-- INFORMATION follows --

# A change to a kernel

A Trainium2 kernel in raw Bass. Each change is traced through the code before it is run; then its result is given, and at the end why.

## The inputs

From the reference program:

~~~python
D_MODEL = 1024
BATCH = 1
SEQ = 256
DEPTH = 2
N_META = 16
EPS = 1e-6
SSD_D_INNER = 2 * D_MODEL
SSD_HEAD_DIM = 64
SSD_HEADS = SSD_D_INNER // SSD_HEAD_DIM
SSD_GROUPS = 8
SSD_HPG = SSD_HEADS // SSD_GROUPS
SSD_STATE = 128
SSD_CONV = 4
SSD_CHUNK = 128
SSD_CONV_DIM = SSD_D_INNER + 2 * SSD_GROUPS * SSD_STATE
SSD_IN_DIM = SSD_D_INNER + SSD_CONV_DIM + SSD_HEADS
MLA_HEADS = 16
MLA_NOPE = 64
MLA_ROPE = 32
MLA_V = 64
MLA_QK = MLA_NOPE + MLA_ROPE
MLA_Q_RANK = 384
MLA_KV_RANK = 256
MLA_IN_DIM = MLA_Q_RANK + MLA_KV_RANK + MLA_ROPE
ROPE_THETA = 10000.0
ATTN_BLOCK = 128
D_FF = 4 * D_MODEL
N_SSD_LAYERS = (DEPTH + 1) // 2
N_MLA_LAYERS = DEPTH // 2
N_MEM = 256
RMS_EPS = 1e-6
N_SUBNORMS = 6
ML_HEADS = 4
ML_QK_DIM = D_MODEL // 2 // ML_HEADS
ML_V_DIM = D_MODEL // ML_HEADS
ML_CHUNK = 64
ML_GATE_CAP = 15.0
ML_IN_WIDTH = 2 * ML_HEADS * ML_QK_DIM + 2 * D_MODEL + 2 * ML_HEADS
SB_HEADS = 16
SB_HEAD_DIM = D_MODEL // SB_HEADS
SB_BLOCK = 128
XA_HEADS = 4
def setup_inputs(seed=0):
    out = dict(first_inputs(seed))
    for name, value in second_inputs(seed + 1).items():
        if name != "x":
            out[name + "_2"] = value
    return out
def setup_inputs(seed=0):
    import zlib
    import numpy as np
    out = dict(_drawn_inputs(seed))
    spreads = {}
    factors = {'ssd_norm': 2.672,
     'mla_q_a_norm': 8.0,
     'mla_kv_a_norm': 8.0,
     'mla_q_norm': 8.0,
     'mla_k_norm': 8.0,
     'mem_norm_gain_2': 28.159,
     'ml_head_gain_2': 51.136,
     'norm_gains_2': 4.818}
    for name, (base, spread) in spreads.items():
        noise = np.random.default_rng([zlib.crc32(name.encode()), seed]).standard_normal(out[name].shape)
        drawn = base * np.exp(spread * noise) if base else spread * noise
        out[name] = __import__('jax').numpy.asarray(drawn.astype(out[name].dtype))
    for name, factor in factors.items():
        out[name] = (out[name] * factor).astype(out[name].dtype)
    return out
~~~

-- INFORMATION concluded --

## BRIEF
Go through the data above and copy each line that holds the word "numpy".

## ANSWER FOR THIS EXERCISE
    import numpy as np
        out[name] = __import__('jax').numpy.asarray(drawn.astype(out[name].dtype))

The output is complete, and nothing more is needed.